[YOUR INSTRUCTIONS] The word "terms" marks the lines to keep; find each one in the data and copy it.

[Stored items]

--

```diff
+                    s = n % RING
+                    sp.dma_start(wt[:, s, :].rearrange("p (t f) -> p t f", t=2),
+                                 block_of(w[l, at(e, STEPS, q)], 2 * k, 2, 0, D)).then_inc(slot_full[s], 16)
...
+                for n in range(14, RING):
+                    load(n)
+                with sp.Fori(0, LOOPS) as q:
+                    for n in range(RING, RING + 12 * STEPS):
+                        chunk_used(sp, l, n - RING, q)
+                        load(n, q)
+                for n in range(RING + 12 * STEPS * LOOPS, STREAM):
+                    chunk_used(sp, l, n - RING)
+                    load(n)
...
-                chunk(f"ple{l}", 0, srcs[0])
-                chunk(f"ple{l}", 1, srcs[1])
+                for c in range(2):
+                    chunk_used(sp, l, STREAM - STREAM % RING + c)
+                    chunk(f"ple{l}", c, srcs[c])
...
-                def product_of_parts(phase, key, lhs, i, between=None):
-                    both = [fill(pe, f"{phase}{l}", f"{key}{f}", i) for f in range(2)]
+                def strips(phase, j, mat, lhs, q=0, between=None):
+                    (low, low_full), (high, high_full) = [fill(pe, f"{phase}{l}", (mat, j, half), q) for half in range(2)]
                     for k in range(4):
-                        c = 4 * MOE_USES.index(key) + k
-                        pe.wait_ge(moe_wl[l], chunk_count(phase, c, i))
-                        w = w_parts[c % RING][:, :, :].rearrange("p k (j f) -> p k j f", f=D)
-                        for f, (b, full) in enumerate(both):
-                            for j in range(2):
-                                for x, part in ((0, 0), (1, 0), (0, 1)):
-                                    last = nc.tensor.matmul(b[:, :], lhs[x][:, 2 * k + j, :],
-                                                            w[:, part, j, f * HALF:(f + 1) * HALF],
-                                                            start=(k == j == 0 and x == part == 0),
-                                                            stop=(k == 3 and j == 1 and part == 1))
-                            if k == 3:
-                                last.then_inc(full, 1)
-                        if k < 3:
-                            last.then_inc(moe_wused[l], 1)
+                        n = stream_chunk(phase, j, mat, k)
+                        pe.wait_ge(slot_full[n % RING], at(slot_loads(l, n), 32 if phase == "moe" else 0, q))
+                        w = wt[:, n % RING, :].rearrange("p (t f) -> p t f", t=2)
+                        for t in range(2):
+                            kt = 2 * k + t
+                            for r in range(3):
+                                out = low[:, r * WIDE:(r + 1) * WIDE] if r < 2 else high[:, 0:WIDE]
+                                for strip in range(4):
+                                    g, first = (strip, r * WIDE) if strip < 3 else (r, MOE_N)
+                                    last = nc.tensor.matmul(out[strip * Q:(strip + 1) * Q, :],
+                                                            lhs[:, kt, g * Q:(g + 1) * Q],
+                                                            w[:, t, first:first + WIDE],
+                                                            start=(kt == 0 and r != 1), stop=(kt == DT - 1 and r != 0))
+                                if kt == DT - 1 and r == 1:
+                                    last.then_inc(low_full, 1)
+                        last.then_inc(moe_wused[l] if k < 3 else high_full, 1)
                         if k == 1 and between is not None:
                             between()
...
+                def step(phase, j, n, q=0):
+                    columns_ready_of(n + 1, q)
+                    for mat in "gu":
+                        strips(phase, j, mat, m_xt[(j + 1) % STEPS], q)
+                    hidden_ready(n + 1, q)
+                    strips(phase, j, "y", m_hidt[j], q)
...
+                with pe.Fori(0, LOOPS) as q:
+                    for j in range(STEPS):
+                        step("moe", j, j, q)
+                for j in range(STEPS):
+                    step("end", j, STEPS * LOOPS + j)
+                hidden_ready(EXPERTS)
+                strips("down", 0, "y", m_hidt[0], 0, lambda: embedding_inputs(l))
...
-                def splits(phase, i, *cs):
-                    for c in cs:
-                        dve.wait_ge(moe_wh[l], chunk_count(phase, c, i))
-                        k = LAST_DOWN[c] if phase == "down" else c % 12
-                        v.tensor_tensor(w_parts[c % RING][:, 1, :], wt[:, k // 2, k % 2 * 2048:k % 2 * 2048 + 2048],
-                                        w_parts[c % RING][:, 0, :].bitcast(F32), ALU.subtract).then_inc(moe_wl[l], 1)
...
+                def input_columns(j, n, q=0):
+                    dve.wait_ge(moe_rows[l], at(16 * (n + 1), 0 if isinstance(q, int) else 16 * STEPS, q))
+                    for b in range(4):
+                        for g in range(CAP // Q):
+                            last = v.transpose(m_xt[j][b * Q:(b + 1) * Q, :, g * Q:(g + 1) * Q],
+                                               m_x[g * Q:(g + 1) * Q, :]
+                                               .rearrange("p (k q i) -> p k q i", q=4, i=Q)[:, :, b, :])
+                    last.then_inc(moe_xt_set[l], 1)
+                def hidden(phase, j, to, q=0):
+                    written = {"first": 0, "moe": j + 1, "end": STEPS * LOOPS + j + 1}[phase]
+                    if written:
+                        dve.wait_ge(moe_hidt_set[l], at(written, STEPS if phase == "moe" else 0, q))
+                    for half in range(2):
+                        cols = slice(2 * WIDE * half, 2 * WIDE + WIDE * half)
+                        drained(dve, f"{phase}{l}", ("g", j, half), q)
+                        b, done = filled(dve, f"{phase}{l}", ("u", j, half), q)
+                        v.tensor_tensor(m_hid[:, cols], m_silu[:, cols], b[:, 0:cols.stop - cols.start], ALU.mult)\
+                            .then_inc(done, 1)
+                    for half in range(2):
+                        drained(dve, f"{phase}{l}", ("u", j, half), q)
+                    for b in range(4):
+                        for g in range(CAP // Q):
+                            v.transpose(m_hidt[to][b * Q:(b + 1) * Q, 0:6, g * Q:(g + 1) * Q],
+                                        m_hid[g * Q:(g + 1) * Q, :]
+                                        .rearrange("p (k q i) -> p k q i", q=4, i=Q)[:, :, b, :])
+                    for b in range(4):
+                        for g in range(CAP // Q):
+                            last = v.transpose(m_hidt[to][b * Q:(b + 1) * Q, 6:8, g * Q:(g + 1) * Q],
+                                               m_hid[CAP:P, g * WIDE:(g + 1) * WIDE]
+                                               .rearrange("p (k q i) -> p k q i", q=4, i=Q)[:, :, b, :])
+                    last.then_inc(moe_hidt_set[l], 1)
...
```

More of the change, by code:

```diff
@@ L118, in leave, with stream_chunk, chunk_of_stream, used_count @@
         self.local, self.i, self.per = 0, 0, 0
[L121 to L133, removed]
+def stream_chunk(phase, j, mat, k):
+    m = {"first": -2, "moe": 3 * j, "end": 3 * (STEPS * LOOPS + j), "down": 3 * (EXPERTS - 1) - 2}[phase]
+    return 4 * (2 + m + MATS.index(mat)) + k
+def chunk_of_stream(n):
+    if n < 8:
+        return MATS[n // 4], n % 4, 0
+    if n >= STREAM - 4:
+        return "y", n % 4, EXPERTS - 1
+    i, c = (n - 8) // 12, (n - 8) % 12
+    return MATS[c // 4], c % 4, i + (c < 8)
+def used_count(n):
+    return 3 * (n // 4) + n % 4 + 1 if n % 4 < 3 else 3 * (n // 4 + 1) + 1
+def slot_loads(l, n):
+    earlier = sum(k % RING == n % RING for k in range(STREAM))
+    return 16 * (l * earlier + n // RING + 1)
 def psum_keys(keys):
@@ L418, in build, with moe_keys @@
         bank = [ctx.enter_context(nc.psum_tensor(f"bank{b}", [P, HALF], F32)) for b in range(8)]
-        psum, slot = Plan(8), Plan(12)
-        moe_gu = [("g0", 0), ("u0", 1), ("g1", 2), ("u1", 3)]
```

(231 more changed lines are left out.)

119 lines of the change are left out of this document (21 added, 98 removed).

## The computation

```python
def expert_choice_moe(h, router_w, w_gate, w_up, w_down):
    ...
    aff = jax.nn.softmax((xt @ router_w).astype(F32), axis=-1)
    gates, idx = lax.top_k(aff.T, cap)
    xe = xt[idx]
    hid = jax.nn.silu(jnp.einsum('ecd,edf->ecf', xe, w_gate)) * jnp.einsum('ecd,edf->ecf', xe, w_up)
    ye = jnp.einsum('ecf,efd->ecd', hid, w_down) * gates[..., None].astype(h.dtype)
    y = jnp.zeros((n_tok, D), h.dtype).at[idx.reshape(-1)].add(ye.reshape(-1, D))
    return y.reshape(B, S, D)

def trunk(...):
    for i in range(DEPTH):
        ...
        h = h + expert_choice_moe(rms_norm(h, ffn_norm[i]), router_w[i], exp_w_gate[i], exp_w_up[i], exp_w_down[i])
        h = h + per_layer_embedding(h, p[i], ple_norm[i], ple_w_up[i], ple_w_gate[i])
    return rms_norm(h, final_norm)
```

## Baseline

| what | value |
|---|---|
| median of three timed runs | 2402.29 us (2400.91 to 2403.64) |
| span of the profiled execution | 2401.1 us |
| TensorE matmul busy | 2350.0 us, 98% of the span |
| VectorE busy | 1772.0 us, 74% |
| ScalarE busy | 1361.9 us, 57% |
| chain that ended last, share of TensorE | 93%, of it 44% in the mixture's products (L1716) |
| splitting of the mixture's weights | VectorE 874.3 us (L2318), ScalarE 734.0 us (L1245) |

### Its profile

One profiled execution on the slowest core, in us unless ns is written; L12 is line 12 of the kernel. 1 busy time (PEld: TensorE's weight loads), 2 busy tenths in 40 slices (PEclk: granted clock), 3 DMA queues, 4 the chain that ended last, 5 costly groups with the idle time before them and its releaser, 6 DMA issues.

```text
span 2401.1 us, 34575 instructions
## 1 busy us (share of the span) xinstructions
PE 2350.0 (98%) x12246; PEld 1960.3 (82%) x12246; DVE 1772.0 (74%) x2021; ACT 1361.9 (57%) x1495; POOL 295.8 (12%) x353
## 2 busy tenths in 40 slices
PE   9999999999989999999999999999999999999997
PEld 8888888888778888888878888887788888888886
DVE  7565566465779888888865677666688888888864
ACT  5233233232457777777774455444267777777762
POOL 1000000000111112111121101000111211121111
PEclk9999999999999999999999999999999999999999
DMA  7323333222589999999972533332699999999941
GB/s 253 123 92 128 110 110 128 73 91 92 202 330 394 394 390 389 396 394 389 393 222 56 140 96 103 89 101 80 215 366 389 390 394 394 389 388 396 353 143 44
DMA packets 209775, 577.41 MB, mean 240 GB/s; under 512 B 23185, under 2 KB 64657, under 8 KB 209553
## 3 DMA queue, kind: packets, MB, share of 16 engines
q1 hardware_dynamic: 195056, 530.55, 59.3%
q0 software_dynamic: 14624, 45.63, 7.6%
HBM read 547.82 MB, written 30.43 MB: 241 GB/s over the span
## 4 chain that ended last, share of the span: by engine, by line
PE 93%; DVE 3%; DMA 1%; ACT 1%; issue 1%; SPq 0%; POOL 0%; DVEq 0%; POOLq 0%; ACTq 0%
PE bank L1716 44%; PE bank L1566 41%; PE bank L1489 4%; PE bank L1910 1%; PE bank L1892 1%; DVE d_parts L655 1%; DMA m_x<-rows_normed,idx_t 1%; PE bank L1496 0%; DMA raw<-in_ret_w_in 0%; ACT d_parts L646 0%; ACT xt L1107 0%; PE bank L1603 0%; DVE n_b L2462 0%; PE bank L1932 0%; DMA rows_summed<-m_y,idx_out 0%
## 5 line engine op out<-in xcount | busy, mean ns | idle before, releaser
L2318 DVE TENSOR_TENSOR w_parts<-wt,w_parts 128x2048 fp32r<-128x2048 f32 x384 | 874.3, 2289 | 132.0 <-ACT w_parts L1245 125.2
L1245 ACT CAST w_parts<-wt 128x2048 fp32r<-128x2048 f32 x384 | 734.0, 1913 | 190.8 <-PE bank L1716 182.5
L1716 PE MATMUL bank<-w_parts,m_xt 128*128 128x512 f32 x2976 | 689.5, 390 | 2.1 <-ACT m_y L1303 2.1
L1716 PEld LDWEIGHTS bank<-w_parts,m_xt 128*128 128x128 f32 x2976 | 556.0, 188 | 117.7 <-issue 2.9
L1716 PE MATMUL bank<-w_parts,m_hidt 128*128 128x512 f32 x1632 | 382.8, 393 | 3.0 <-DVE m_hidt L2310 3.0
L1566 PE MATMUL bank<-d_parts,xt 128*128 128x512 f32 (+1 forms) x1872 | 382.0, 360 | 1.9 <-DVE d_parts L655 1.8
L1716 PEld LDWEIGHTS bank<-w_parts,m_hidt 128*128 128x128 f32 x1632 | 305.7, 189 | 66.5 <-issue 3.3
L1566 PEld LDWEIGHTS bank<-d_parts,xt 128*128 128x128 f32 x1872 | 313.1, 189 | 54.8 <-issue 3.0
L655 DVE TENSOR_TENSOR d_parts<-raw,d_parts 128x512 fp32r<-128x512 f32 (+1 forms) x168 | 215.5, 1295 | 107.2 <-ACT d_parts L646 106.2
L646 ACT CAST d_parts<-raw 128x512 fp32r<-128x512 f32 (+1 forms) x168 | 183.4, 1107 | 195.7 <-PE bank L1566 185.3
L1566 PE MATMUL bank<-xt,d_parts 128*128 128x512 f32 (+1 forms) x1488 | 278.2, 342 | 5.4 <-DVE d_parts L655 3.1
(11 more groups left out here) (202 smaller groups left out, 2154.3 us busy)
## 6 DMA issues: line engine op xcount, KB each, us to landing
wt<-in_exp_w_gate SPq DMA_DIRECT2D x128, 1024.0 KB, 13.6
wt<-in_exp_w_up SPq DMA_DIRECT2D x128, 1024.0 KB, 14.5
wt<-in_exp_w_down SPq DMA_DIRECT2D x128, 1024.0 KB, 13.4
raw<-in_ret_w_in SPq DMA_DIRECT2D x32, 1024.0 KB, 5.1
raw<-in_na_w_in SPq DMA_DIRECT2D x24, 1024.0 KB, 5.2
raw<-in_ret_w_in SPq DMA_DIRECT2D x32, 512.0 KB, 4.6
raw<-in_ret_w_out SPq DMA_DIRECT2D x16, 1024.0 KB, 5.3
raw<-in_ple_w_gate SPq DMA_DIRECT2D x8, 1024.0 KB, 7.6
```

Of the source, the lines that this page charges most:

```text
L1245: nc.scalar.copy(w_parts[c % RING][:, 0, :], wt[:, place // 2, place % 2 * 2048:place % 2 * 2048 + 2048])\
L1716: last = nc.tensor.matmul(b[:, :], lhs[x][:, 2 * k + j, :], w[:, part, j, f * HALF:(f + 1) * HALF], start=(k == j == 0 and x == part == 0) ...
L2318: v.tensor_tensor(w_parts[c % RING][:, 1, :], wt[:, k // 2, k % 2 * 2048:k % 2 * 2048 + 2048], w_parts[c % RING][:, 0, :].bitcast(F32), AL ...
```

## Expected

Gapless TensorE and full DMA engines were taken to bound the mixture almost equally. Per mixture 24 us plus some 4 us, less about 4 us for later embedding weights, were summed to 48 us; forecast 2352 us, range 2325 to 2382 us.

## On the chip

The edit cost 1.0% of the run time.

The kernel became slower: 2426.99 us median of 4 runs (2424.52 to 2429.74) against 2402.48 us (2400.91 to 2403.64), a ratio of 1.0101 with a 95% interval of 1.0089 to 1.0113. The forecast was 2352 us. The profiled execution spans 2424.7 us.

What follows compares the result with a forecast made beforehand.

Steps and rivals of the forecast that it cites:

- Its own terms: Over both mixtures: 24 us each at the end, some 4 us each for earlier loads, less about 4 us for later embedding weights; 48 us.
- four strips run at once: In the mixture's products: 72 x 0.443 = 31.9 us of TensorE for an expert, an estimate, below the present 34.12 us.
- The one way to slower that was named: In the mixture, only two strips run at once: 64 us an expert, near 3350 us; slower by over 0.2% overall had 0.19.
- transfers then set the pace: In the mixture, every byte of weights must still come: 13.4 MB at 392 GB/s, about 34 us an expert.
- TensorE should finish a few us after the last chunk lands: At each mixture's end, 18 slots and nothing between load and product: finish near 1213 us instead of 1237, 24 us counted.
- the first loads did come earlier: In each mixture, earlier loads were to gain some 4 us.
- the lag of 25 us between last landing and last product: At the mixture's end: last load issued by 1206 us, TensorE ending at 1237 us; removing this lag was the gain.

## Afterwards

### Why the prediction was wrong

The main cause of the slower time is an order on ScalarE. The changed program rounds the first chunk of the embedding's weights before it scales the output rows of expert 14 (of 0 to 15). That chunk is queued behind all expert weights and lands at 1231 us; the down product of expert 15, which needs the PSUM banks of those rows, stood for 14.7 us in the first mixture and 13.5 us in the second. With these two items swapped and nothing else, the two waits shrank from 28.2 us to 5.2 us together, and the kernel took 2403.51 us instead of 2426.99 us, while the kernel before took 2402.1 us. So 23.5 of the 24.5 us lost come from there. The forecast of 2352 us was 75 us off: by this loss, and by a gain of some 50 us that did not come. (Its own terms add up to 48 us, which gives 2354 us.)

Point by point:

--

[TASK SOLUTION]
- Its own terms: Over both mixtures: 24 us each at the end, some 4 us each for earlier loads, less about 4 us for later embedding weights; 48 us.
The main cause of the slower time is an order on ScalarE. The changed program rounds the first chunk of the embedding's weights before it scales the output rows of expert 14 (of 0 to 15). That chunk is queued behind all expert weights and lands at 1231 us; the down product of expert 15, which needs the PSUM banks of those rows, stood for 14.7 us in the first mixture and 13.5 us in the second. With these two items swapped and nothing else, the two waits shrank from 28.2 us to 5.2 us together, and the kernel took 2403.51 us instead of 2426.99 us, while the kernel before took 2402.1 us. So 23.5 of the 24.5 us lost come from there. The forecast of 2352 us was 75 us off: by this loss, and by a gain of some 50 us that did not come. (Its own terms add up to 48 us, which gives 2354 us.)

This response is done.